MATERIAL SHOWN: Begin
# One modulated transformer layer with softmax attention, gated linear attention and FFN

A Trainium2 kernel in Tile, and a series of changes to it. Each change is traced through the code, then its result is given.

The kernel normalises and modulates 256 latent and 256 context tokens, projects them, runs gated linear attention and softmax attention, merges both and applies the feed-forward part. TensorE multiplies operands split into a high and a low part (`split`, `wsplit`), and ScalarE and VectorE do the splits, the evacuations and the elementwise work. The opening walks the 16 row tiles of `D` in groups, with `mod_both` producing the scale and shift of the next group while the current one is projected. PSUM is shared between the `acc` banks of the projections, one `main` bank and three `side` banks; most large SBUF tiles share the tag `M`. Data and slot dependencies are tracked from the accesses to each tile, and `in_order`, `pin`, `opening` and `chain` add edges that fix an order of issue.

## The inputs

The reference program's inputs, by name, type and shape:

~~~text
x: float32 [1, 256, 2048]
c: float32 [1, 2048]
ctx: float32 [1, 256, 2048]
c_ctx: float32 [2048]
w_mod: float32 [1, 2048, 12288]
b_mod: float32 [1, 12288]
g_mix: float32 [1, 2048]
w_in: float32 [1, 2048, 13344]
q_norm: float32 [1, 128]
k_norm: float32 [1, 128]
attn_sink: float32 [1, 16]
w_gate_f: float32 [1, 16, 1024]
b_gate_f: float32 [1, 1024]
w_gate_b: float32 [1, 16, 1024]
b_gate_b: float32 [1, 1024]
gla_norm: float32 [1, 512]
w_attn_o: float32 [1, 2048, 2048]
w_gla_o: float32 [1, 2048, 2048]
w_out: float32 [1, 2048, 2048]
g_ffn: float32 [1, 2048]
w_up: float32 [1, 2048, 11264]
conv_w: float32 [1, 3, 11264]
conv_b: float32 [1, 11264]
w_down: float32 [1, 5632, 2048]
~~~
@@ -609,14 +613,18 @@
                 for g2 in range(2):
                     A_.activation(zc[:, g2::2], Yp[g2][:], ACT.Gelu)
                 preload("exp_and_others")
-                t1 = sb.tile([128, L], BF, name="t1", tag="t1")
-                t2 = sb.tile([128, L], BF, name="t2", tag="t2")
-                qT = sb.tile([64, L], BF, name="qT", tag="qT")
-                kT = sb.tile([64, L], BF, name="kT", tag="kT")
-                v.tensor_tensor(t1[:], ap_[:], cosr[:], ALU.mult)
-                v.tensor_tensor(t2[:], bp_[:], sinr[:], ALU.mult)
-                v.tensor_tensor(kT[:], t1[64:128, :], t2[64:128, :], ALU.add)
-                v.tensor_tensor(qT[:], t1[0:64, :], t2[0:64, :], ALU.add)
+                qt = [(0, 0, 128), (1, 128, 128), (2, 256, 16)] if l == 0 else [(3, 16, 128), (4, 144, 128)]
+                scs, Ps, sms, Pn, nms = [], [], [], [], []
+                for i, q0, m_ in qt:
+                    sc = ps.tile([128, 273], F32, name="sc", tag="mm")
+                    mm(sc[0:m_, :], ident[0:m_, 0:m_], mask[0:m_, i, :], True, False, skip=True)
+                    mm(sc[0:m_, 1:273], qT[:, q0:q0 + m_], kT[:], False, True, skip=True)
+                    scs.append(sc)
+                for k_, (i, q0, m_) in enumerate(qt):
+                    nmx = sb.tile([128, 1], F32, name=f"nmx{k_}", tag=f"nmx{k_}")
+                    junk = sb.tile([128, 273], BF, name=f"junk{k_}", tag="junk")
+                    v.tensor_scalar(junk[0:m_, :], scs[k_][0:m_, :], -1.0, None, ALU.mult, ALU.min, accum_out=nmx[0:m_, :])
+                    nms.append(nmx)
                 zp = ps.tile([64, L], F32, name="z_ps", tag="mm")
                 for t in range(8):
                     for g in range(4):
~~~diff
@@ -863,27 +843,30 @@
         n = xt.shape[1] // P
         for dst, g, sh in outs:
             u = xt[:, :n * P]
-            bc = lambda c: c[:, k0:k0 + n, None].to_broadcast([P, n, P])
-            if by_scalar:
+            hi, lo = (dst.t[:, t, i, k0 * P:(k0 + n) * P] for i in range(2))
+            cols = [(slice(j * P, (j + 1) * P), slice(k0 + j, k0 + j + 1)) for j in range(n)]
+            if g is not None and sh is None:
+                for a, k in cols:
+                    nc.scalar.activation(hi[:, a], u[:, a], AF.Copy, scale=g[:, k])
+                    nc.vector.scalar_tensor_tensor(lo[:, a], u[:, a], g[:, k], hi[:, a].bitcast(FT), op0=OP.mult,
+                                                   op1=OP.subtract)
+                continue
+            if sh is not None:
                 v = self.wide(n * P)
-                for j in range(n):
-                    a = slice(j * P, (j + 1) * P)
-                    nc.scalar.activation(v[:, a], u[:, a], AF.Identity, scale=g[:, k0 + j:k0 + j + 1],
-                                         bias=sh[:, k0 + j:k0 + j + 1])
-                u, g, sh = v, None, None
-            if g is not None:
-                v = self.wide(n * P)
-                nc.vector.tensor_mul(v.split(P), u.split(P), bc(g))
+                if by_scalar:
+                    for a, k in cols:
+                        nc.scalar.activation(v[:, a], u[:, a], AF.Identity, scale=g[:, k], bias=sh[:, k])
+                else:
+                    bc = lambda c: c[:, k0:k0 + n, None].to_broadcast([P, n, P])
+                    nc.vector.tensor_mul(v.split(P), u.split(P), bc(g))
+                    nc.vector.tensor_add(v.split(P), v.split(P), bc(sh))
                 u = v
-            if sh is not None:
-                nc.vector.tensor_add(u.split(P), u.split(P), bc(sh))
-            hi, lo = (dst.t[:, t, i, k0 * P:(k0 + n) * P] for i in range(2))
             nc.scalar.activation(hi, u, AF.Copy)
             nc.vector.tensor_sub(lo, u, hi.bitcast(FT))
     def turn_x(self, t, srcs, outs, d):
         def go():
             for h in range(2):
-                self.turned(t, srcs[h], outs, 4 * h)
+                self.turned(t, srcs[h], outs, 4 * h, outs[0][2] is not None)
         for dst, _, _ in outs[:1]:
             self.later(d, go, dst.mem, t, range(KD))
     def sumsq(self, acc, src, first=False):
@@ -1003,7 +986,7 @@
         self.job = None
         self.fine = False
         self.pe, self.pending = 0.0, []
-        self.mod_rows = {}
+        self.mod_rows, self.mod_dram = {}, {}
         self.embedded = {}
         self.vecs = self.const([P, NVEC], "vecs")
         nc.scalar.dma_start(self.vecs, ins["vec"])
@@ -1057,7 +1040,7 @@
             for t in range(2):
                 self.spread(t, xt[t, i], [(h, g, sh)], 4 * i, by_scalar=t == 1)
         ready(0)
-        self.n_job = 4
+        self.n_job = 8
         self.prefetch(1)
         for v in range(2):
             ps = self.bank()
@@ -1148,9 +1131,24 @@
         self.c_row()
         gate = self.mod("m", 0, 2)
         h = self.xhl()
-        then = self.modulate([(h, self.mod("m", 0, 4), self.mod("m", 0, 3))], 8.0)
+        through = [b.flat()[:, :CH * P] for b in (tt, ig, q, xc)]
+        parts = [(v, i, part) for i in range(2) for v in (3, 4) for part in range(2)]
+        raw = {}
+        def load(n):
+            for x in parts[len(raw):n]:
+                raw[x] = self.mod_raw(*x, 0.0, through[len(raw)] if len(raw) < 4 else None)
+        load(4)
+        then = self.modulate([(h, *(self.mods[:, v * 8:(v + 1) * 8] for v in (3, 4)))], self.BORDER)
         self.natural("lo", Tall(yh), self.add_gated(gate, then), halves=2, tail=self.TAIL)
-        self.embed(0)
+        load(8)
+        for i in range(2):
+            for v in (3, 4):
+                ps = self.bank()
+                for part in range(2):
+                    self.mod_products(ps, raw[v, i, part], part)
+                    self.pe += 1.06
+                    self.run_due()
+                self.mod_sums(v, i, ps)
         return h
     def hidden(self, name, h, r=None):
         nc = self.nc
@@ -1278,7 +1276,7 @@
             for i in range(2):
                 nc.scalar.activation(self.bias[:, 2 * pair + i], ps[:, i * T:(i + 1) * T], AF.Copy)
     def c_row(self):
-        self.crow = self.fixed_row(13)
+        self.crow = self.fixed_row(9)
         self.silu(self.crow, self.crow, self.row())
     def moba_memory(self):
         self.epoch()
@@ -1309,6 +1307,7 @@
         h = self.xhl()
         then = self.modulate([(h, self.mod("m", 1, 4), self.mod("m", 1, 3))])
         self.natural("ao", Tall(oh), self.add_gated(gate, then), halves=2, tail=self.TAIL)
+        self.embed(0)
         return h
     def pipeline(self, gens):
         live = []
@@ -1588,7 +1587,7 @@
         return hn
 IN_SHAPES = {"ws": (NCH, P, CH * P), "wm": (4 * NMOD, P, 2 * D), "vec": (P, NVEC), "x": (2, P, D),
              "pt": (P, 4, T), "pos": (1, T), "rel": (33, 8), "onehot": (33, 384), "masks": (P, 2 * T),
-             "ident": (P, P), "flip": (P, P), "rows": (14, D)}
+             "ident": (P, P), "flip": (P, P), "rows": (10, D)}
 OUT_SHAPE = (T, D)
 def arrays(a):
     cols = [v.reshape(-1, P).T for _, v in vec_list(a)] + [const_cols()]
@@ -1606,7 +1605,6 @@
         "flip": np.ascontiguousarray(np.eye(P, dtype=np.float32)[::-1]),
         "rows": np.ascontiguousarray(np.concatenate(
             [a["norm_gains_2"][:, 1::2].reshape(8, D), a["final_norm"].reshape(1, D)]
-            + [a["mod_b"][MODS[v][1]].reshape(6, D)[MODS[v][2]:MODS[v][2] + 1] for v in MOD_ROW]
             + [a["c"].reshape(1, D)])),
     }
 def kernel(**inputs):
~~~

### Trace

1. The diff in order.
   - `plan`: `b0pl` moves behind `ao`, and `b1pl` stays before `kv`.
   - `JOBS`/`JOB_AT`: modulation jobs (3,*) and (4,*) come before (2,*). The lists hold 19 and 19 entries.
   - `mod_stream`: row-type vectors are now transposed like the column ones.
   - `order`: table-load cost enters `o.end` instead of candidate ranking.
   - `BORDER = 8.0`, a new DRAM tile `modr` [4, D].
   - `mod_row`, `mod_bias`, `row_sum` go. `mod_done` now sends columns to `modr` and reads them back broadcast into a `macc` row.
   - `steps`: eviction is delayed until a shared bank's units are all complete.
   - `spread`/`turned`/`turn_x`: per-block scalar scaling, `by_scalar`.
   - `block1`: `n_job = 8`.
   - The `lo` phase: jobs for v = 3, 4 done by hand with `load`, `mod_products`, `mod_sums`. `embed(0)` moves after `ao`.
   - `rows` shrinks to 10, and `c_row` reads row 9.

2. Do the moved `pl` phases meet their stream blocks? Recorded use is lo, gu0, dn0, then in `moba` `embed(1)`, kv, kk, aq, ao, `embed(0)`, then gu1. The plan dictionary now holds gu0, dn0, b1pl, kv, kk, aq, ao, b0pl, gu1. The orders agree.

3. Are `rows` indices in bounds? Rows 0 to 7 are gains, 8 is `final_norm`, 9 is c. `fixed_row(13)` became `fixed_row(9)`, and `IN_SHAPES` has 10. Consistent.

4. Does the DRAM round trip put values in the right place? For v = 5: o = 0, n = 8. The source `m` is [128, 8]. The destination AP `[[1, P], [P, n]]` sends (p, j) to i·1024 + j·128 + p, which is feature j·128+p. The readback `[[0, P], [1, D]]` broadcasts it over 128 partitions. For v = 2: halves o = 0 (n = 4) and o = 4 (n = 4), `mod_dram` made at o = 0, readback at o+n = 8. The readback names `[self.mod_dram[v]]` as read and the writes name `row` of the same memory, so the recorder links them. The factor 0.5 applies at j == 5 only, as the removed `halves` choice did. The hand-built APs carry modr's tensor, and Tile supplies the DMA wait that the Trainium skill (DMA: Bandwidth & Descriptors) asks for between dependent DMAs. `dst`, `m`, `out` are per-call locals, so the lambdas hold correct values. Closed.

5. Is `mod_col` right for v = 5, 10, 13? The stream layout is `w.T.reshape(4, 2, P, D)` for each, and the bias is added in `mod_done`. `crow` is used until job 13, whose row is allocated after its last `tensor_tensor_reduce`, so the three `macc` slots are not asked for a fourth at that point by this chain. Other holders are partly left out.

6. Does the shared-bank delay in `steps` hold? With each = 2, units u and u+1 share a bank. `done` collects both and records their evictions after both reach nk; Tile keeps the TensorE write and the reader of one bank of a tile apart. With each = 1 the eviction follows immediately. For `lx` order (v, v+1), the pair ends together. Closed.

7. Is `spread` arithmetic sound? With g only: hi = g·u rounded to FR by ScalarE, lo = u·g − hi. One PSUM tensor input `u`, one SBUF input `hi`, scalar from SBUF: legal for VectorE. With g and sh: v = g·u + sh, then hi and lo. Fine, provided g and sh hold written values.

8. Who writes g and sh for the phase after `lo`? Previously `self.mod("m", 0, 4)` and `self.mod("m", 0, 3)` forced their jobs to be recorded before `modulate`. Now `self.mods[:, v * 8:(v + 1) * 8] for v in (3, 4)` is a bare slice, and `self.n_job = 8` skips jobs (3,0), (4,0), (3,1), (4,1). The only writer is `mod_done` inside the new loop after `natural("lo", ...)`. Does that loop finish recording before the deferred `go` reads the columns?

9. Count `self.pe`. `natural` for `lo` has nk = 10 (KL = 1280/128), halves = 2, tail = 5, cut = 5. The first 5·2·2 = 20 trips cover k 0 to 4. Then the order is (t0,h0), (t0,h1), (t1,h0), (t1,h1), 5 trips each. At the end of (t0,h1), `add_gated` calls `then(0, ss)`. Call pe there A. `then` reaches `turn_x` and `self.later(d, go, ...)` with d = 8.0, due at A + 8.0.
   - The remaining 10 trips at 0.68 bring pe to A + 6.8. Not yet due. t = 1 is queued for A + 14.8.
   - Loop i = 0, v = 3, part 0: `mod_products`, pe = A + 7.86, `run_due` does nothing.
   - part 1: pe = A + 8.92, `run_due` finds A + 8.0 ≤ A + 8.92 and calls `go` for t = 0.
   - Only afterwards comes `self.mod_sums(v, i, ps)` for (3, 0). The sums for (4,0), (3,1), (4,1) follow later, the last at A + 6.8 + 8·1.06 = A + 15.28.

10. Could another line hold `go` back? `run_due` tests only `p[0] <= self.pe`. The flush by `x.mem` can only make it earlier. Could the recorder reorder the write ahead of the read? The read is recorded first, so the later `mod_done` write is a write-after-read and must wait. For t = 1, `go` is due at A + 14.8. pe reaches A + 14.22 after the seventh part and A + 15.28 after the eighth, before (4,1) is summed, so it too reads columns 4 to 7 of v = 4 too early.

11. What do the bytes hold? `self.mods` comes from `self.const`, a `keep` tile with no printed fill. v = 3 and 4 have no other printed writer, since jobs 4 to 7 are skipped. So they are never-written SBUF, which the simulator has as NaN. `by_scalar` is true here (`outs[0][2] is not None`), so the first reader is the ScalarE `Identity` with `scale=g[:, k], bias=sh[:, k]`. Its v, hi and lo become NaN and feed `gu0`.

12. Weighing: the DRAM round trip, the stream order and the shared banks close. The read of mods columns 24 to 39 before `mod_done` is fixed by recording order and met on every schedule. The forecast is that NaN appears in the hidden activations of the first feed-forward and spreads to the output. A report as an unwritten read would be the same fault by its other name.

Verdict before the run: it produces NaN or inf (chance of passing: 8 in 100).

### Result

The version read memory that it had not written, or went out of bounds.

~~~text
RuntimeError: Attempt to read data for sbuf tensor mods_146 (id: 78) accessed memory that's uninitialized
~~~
MATERIAL SHOWN: End
Using the records above, copy word for word the line with "2. Do the moved", the line with "has 10. Consistent.", and every line between them.

## SOLUTION FOR THIS TASK
2. Do the moved `pl` phases meet their stream blocks? Recorded use is lo, gu0, dn0, then in `moba` `embed(1)`, kv, kk, aq, ao, `embed(0)`, then gu1. The plan dictionary now holds gu0, dn0, b1pl, kv, kk, aq, ao, b0pl, gu1. The orders agree.

3. Are `rows` indices in bounds? Rows 0 to 7 are gains, 8 is `final_norm`, 9 is c. `fixed_row(13)` became `fixed_row(9)`, and `IN_SHAPES` has 10. Consistent.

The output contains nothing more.